AIM OF THE TASK:
Reproduce exactly the lines below from the one containing "2. Queue shapes." through the one containing "cost. This closes.", including both, and nothing else.

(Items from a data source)

▼

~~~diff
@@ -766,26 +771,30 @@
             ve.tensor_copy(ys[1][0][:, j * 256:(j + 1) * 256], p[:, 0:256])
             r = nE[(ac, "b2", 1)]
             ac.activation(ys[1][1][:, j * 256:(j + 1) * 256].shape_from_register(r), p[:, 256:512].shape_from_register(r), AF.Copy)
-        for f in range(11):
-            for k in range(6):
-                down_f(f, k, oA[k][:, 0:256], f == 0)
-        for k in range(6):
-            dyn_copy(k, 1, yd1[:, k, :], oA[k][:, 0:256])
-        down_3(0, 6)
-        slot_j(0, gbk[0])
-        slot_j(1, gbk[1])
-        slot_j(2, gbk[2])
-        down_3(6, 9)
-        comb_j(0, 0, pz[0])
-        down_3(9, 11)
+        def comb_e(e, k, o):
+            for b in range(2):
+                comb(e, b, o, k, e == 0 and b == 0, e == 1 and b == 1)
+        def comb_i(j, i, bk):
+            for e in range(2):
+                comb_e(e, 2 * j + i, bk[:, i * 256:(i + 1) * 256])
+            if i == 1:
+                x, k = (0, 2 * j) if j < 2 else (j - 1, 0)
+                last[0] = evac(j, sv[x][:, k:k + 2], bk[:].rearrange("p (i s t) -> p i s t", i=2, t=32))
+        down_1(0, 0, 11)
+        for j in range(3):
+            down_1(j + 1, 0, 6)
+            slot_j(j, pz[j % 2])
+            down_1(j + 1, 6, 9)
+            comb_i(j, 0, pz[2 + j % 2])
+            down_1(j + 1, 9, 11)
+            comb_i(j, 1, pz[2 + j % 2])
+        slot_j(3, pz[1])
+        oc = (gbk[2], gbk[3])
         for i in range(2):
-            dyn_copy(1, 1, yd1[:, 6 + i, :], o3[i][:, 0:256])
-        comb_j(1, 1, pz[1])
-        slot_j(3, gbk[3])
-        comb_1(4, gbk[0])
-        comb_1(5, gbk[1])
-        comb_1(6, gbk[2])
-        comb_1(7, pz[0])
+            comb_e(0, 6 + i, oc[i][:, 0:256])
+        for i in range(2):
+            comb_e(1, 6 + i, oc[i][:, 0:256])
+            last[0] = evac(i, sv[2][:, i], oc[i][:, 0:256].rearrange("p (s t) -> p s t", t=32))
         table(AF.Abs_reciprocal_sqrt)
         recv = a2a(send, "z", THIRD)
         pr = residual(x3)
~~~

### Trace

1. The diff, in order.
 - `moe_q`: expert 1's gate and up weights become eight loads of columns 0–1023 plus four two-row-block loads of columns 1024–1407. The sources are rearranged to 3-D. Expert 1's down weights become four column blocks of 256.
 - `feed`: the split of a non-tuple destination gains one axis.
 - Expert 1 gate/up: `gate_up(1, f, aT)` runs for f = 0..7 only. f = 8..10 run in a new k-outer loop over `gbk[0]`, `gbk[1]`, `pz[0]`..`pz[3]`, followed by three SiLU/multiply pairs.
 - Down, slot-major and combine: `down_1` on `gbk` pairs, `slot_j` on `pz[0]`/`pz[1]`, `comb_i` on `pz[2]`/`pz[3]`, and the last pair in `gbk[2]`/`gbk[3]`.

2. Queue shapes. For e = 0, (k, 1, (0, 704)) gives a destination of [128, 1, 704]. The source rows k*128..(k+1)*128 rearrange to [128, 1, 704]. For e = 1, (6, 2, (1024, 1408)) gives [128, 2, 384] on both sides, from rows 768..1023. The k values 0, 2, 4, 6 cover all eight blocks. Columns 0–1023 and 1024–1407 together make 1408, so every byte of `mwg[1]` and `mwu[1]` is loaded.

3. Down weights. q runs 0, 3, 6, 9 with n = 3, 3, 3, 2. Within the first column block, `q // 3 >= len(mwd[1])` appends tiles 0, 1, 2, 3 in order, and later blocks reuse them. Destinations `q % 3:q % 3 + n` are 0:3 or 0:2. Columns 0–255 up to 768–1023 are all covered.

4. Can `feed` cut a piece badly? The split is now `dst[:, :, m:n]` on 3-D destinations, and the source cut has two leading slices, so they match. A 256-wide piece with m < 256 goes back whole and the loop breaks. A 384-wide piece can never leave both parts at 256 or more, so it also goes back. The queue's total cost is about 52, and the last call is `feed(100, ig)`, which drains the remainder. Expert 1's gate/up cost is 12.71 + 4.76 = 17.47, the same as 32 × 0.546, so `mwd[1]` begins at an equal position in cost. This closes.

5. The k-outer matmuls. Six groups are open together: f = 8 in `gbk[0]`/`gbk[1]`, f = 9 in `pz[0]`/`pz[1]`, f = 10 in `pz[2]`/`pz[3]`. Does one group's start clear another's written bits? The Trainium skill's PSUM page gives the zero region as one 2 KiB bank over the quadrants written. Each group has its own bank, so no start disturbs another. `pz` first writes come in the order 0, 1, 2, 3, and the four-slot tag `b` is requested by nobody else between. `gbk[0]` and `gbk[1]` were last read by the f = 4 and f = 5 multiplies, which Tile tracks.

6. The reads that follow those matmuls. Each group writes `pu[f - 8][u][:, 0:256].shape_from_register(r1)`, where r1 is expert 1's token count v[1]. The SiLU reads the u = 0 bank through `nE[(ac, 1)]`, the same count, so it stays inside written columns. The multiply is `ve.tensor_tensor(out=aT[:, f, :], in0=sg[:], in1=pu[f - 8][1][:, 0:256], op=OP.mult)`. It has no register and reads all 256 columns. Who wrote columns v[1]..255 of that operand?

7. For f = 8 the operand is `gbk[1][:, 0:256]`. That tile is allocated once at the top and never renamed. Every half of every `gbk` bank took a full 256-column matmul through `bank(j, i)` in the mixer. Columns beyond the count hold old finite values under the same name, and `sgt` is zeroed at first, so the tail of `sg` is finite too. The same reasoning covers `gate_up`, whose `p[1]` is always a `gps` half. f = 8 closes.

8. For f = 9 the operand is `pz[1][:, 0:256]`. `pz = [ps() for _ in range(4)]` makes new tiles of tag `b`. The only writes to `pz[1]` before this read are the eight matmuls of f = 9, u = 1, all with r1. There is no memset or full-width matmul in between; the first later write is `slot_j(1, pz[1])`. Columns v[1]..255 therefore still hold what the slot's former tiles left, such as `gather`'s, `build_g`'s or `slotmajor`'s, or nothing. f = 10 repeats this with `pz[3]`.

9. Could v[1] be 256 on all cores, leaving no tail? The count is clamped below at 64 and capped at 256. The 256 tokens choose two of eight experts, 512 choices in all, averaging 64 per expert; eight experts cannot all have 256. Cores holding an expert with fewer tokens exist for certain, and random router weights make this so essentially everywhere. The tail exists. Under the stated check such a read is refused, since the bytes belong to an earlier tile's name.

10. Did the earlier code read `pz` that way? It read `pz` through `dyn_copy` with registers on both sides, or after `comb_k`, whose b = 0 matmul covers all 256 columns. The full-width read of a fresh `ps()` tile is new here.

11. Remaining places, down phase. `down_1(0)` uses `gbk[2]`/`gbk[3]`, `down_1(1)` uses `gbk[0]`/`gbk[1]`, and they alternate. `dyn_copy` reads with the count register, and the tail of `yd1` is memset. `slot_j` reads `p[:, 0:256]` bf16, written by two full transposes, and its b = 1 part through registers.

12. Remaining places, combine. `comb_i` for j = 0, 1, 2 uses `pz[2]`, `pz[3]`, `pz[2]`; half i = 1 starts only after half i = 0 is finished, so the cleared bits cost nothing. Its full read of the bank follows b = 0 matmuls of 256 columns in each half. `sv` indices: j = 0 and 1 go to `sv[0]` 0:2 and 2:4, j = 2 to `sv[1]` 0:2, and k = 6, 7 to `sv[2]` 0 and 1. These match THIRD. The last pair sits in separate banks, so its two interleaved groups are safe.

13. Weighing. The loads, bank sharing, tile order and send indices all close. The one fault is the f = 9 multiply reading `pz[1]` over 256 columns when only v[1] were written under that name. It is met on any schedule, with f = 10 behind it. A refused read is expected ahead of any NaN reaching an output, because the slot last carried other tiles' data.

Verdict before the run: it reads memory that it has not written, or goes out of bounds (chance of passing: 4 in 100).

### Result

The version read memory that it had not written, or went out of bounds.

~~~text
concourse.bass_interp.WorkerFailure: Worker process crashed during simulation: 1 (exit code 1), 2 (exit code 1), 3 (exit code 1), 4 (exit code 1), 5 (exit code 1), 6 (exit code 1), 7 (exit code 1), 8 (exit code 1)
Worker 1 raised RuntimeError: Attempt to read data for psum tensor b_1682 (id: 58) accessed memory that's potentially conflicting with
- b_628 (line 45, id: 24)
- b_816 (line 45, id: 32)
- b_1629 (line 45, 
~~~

▲

OUTPUT:
2. Queue shapes. For e = 0, (k, 1, (0, 704)) gives a destination of [128, 1, 704]. The source rows k*128..(k+1)*128 rearrange to [128, 1, 704]. For e = 1, (6, 2, (1024, 1408)) gives [128, 2, 384] on both sides, from rows 768..1023. The k values 0, 2, 4, 6 cover all eight blocks. Columns 0–1023 and 1024–1407 together make 1408, so every byte of `mwg[1]` and `mwu[1]` is loaded.

3. Down weights. q runs 0, 3, 6, 9 with n = 3, 3, 3, 2. Within the first column block, `q // 3 >= len(mwd[1])` appends tiles 0, 1, 2, 3 in order, and later blocks reuse them. Destinations `q % 3:q % 3 + n` are 0:3 or 0:2. Columns 0–255 up to 768–1023 are all covered.

4. Can `feed` cut a piece badly? The split is now `dst[:, :, m:n]` on 3-D destinations, and the source cut has two leading slices, so they match. A 256-wide piece with m < 256 goes back whole and the loop breaks. A 384-wide piece can never leave both parts at 256 or more, so it also goes back. The queue's total cost is about 52, and the last call is `feed(100, ig)`, which drains the remainder. Expert 1's gate/up cost is 12.71 + 4.76 = 17.47, the same as 32 × 0.546, so `mwd[1]` begins at an equal position in cost. This closes.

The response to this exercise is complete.